■ WHAT IS BEING ASKED ■
Of the lines below, copy those that hold the word "mean".
════════════════
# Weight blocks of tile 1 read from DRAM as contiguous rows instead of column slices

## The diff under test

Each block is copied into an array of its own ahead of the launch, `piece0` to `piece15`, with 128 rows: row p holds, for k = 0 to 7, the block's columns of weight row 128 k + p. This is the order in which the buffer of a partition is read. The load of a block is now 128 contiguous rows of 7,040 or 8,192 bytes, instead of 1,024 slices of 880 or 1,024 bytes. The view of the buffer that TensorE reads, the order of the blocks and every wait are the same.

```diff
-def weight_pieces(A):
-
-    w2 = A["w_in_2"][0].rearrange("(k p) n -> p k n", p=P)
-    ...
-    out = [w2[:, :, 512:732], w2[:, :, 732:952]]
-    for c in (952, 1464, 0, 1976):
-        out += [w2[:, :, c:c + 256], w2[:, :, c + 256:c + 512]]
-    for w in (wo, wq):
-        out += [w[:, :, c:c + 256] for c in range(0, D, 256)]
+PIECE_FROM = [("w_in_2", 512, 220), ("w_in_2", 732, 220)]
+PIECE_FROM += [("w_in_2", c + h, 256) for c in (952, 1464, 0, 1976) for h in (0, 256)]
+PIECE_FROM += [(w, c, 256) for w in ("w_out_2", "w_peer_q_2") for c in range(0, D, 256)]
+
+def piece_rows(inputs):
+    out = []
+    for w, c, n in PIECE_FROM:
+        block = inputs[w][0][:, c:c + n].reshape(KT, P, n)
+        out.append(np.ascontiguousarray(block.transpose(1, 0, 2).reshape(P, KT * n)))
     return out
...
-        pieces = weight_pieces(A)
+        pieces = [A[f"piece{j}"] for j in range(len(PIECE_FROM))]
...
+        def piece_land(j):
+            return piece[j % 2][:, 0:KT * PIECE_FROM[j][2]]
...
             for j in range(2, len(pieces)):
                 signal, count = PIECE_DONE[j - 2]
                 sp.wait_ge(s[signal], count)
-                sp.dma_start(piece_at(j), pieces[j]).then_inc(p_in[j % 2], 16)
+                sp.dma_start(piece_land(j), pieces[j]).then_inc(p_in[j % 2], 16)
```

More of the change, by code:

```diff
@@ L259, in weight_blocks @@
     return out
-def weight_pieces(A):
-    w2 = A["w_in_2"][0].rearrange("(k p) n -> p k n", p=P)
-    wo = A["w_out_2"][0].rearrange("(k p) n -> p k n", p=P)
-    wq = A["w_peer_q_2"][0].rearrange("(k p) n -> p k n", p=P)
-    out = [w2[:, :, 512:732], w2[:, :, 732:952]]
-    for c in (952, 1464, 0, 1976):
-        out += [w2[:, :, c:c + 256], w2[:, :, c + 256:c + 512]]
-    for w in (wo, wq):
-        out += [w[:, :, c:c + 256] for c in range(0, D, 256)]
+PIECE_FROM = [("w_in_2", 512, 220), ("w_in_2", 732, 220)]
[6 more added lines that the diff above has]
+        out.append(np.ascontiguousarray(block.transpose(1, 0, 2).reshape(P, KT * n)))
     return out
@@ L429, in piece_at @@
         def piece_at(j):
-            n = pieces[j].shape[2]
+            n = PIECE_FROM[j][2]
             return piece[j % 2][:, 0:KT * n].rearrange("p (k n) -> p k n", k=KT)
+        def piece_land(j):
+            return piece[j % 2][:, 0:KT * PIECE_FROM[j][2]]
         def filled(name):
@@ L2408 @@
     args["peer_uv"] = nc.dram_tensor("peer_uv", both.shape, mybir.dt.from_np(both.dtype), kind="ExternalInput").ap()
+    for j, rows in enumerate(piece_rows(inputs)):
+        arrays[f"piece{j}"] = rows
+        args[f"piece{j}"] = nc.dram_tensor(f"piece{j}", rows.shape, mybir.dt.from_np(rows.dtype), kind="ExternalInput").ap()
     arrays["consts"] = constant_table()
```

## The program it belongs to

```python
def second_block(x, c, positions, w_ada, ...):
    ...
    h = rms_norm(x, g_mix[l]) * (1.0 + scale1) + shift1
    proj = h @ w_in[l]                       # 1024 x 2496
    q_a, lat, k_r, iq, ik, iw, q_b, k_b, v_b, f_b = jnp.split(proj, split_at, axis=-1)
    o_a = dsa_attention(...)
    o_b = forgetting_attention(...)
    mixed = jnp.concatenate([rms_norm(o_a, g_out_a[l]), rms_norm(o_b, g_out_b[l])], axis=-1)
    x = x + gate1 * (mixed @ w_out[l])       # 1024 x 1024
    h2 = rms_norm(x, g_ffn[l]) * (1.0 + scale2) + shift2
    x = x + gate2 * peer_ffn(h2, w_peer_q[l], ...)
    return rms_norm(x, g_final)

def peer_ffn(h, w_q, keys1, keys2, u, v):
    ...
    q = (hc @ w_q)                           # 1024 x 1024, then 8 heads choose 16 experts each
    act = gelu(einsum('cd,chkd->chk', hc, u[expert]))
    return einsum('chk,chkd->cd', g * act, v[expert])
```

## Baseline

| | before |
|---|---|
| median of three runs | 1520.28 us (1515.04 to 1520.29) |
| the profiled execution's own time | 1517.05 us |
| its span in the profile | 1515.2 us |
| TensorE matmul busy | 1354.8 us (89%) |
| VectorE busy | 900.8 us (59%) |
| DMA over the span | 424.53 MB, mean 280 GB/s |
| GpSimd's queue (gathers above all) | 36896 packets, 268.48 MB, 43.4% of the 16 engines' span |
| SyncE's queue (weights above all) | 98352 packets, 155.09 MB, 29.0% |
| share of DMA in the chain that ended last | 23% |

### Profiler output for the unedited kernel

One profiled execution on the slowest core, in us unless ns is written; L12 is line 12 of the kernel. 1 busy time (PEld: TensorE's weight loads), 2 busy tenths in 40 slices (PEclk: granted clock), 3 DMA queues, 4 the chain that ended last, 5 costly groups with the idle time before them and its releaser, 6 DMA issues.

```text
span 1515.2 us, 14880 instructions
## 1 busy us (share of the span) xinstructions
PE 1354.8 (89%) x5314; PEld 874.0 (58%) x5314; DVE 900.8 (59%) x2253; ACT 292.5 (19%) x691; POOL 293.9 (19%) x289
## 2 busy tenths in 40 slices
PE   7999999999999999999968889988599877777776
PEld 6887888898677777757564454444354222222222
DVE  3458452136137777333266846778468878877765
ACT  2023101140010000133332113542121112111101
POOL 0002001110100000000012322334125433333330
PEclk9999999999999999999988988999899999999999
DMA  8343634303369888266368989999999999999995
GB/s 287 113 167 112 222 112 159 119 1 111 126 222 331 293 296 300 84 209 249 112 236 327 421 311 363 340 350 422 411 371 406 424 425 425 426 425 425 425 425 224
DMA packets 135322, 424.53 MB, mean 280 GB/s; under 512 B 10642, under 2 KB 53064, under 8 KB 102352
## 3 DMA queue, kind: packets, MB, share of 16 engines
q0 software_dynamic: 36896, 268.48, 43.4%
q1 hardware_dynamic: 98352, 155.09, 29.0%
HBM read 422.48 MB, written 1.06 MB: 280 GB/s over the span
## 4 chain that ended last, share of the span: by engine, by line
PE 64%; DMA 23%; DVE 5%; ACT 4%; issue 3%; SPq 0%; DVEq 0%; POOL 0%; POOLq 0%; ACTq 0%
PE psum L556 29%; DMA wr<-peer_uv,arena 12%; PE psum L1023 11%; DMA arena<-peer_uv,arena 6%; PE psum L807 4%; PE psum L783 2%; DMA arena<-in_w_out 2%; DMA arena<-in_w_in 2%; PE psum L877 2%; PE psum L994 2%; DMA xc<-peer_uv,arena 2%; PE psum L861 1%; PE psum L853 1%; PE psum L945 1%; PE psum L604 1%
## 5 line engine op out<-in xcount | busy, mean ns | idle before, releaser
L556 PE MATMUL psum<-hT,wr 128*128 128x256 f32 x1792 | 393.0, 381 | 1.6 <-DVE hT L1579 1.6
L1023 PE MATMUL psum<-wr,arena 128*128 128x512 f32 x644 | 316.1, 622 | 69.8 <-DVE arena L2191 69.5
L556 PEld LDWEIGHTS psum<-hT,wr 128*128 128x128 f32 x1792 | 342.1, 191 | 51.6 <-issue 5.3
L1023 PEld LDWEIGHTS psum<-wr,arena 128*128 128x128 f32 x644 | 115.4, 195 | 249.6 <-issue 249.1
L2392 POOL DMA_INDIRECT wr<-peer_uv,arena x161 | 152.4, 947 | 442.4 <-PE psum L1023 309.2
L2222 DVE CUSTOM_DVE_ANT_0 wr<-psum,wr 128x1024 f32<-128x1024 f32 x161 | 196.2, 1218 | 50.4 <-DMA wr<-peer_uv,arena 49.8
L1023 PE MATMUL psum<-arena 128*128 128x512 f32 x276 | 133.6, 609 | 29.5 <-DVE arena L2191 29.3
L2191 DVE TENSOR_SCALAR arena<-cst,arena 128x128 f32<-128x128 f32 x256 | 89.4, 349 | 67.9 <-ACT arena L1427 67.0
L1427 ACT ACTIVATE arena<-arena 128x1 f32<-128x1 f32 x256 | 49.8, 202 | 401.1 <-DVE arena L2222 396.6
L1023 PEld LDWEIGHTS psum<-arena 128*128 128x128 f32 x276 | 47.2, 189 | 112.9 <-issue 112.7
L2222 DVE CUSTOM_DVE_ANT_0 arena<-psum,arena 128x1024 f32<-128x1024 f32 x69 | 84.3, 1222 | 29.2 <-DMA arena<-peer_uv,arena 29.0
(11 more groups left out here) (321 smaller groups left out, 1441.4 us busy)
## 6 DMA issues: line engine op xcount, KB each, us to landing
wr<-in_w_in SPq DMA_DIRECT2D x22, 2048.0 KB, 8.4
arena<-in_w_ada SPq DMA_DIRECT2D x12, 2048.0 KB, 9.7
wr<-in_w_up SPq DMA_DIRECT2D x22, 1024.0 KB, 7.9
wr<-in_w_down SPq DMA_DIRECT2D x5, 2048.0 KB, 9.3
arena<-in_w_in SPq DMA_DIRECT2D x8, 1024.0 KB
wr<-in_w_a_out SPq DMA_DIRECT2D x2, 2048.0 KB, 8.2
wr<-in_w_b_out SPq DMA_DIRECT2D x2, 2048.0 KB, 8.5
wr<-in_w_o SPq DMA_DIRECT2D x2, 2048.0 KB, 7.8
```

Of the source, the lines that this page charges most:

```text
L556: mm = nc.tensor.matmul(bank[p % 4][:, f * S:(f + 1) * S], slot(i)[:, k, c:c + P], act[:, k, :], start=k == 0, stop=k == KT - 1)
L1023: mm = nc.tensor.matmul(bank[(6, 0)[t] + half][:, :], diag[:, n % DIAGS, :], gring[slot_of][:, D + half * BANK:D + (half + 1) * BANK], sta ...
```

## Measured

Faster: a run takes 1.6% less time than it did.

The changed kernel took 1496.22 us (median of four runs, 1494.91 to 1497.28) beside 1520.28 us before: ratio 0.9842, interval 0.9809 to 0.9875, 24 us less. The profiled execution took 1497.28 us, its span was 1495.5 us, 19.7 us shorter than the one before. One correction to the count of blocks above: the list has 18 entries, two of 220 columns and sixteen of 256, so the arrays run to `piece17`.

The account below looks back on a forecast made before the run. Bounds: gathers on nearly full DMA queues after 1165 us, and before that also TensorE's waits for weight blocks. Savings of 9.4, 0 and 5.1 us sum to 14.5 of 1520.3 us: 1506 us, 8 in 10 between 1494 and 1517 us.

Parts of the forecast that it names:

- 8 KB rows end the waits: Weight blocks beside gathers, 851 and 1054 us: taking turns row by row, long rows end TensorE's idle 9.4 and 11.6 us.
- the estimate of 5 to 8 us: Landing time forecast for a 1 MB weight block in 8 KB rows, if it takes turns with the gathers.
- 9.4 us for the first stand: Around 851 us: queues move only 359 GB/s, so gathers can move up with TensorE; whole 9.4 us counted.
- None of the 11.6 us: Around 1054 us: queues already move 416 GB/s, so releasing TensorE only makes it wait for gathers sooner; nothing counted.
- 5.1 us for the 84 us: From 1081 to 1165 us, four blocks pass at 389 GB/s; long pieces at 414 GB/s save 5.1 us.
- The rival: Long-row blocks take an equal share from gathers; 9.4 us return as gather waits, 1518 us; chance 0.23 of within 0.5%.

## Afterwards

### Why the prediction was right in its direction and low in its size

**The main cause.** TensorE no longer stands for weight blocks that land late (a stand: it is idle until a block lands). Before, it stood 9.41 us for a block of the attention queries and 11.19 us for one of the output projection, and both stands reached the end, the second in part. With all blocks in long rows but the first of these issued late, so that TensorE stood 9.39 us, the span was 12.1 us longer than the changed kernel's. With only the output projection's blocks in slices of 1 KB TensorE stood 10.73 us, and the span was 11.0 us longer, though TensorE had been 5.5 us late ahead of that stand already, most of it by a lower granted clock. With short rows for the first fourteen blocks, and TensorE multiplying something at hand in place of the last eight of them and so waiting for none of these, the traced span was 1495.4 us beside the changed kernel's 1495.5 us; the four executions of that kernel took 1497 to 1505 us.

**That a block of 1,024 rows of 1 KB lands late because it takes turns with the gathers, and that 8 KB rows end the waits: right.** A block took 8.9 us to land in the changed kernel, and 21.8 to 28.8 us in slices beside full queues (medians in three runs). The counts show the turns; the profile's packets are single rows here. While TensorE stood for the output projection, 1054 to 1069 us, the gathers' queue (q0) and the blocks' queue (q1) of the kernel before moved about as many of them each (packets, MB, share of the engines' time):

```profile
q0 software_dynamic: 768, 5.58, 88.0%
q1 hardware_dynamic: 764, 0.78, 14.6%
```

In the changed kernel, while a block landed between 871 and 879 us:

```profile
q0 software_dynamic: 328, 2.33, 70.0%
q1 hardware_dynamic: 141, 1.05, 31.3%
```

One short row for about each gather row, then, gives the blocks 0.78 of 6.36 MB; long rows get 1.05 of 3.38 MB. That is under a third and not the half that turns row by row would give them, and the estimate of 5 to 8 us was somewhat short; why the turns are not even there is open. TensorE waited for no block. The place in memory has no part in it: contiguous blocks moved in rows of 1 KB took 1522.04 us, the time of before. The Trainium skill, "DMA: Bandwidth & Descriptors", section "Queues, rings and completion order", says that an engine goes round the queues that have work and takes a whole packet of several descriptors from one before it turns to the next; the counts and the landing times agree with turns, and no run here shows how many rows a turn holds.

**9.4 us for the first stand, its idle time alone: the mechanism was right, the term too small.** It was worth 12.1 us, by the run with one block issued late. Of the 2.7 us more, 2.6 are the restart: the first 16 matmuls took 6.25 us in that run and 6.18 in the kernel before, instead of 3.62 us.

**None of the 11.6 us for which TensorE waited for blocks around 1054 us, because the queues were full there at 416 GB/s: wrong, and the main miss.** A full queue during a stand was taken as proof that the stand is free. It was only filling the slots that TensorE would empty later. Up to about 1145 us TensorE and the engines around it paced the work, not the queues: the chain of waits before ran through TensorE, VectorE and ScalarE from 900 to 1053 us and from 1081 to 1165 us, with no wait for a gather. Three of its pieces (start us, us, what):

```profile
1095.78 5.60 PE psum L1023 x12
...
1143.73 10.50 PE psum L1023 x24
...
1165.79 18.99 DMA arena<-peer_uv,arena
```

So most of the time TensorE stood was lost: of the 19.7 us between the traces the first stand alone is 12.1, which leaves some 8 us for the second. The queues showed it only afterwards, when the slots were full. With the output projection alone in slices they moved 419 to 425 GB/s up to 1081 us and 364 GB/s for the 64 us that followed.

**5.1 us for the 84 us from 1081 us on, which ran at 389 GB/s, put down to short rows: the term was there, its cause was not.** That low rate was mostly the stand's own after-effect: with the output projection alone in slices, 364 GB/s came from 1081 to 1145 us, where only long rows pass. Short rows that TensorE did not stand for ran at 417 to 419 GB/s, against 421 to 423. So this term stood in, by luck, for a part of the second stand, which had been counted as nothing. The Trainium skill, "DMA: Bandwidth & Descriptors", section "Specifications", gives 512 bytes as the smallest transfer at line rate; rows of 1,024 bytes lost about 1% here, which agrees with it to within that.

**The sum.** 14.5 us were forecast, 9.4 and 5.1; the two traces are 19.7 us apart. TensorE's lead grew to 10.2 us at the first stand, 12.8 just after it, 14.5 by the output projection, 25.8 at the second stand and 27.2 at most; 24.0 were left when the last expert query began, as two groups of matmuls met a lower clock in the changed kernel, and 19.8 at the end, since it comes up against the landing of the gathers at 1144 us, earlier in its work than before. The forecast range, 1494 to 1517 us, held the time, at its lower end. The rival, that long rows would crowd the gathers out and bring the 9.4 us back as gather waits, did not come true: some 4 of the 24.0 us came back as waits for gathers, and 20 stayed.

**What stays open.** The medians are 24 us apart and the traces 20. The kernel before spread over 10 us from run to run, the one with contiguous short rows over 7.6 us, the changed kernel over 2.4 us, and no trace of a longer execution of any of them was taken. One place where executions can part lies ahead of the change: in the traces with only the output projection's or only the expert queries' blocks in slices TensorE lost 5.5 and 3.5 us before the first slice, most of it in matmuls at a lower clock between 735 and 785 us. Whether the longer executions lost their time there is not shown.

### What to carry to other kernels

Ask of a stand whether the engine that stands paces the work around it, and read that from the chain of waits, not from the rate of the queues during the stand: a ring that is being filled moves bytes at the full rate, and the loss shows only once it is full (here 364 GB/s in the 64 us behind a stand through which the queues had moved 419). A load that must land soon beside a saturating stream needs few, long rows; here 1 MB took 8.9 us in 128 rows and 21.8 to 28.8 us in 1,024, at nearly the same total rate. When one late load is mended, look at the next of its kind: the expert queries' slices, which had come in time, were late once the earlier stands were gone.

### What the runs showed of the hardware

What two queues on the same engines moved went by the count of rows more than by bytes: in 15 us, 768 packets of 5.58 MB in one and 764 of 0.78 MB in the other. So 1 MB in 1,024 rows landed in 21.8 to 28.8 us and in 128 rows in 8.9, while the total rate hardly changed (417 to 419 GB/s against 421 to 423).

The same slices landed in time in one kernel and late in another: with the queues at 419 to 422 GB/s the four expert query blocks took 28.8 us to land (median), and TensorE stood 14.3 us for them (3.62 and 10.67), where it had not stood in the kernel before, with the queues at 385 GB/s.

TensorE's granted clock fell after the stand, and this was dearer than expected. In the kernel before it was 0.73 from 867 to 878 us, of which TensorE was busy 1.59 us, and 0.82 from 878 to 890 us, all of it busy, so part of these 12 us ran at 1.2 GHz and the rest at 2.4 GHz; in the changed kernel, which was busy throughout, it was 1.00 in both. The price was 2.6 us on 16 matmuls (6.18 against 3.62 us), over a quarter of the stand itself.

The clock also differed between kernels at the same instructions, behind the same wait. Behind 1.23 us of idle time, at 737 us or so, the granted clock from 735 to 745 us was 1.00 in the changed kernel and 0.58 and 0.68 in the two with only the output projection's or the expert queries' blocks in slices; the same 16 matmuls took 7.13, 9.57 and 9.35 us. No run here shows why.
════════════════
■ RESULT FOR THIS TASK ■
| DMA over the span | 424.53 MB, mean 280 GB/s |
DMA packets 135322, 424.53 MB, mean 280 GB/s; under 512 B 10642, under 2 KB 53064, under 8 KB 102352
## 5 line engine op out<-in xcount | busy, mean ns | idle before, releaser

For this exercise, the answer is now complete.